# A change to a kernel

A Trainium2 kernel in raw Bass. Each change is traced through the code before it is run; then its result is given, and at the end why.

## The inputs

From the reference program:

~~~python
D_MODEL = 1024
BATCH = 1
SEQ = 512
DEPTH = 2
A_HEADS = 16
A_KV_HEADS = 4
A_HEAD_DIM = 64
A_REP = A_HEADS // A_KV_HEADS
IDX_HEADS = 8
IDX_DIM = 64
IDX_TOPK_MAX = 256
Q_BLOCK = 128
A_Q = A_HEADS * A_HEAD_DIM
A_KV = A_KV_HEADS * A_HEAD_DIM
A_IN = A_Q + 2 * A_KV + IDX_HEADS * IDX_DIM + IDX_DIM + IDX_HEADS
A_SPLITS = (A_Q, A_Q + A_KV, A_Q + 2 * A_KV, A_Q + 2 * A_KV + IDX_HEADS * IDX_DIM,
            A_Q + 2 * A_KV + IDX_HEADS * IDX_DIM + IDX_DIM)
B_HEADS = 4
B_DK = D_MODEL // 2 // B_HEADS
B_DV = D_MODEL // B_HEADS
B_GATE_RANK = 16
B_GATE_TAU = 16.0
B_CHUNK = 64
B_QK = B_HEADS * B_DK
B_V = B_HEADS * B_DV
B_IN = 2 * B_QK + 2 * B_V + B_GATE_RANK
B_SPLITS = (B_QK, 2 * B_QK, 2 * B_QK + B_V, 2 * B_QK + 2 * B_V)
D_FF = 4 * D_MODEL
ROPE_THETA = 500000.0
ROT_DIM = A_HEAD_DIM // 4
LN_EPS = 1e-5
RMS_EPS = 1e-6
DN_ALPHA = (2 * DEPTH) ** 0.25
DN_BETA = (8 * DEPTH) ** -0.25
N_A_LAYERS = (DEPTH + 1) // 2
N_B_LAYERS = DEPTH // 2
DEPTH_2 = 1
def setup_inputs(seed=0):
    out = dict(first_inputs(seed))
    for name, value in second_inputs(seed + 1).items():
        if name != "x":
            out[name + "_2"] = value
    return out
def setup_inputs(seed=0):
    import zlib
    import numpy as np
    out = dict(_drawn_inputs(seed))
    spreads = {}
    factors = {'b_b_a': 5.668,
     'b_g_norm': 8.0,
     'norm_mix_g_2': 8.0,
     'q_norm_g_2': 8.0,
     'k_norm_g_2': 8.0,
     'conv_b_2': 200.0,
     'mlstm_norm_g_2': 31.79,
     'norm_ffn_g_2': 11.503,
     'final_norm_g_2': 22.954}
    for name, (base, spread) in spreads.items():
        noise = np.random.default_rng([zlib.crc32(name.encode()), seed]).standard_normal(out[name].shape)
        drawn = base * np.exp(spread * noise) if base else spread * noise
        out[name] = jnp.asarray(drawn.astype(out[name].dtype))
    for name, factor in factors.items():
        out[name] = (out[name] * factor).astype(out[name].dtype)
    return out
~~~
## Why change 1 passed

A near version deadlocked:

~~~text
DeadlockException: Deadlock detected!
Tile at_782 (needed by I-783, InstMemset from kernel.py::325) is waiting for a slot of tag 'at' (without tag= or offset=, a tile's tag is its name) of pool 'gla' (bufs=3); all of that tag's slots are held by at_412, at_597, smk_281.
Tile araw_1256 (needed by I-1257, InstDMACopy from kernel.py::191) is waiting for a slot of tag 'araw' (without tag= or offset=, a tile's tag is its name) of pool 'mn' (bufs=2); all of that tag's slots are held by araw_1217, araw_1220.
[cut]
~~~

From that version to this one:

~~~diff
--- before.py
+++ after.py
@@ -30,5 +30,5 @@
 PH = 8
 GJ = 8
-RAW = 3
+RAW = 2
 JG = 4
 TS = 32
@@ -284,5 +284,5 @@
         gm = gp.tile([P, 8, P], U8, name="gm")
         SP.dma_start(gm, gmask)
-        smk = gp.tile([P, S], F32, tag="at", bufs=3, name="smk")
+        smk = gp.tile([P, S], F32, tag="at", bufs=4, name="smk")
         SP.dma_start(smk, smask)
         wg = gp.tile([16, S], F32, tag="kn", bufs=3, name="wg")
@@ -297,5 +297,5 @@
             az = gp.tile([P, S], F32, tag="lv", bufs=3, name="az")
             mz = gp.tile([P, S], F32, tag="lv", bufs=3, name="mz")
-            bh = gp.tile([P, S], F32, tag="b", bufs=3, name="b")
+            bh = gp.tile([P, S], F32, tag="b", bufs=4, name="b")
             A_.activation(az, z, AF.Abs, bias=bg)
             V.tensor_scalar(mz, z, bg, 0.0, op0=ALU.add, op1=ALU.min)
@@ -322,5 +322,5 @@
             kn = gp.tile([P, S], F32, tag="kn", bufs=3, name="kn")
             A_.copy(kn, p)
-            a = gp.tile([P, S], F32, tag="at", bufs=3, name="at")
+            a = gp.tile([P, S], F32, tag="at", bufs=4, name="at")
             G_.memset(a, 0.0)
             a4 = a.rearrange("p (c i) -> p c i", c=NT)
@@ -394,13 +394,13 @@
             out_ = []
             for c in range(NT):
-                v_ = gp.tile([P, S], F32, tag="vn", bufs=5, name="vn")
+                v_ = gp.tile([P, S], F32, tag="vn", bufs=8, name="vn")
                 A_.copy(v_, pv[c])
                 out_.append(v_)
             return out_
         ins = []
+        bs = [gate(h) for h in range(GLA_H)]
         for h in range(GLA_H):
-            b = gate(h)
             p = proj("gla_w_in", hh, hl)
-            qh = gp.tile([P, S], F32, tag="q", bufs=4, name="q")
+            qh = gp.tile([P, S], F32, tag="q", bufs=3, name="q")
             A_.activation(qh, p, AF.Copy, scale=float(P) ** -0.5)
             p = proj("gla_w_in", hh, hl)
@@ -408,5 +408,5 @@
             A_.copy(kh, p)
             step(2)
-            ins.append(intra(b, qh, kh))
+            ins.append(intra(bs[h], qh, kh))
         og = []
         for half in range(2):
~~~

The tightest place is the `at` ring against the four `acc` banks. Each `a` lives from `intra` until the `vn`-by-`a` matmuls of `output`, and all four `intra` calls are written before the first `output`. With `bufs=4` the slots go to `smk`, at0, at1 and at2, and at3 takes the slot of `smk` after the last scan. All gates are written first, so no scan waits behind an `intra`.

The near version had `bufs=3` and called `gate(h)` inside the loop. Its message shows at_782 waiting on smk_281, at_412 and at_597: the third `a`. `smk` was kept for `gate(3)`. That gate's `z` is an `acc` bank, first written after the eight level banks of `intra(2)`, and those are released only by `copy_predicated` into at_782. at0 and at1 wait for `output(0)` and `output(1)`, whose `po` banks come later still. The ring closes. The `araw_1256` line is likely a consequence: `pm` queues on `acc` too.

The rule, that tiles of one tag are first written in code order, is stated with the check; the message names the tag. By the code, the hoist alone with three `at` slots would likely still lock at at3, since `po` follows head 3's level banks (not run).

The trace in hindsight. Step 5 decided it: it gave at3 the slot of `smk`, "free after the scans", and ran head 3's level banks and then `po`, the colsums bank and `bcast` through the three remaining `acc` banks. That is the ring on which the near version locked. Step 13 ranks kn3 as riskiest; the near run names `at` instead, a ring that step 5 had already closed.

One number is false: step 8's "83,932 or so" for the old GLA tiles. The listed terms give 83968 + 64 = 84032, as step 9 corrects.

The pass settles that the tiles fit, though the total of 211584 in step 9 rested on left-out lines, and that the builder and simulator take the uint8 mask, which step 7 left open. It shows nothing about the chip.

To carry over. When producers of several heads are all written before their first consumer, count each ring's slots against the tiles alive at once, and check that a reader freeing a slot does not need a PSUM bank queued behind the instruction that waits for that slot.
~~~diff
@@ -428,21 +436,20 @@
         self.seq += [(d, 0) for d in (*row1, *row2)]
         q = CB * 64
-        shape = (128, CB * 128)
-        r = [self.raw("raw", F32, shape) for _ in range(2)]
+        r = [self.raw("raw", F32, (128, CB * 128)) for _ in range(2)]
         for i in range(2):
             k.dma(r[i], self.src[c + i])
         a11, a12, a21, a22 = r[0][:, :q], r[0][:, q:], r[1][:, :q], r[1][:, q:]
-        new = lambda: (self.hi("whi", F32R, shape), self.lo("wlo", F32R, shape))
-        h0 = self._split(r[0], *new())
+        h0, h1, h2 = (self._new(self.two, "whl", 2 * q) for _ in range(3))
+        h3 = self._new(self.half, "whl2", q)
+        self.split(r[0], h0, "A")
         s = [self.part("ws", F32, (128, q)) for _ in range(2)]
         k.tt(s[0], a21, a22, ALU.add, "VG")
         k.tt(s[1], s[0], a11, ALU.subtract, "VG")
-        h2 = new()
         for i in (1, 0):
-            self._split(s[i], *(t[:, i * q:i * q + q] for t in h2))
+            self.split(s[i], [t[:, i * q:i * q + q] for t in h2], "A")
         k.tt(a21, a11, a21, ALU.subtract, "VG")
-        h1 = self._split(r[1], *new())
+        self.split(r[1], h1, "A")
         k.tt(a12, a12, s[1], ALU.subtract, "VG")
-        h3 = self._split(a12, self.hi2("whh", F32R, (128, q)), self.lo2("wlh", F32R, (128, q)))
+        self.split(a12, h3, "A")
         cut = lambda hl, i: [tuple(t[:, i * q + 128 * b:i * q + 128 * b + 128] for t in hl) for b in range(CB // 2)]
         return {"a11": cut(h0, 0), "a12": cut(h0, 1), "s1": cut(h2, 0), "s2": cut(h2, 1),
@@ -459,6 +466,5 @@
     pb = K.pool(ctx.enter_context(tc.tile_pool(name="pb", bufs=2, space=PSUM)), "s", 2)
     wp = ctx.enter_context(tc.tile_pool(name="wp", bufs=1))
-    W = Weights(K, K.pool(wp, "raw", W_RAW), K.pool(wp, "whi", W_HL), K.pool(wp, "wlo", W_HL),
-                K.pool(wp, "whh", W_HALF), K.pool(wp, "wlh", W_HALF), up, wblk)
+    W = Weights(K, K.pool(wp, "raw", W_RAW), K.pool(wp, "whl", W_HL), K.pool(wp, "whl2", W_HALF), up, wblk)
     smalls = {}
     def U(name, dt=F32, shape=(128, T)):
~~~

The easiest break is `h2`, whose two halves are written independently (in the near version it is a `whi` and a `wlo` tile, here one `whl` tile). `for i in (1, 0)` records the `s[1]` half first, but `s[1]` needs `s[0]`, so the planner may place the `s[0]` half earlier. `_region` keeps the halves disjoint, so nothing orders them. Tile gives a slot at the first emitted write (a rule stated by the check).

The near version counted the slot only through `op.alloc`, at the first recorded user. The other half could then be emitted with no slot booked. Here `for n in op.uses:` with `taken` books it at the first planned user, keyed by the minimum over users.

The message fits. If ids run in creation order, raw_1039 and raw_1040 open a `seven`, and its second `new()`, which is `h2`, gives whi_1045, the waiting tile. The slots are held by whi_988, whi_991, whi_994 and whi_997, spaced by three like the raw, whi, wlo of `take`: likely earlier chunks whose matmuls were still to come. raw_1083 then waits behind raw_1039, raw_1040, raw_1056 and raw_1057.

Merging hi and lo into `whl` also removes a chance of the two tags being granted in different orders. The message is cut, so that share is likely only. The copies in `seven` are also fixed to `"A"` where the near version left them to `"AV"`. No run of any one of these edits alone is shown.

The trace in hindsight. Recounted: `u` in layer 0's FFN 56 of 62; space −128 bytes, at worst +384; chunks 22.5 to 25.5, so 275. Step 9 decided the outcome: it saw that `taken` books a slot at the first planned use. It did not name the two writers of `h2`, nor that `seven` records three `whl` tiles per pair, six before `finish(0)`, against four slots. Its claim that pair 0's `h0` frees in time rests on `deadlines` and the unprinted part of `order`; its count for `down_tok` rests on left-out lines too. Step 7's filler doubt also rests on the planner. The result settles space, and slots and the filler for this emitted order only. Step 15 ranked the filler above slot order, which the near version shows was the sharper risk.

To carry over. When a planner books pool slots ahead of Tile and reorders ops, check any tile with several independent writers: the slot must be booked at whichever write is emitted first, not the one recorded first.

_____

DIRECTIONS: Your task is to return each line of the data above that contains the string "booked".

RESPONSE TO THE EXERCISE:
The near version counted the slot only through `op.alloc`, at the first recorded user. The other half could then be emitted with no slot booked. Here `for n in op.uses:` with `taken` books it at the first planned user, keyed by the minimum over users.
To carry over. When a planner books pool slots ahead of Tile and reorders ops, check any tile with several independent writers: the slot must be booked at whichever write is emitted first, not the one recorded first.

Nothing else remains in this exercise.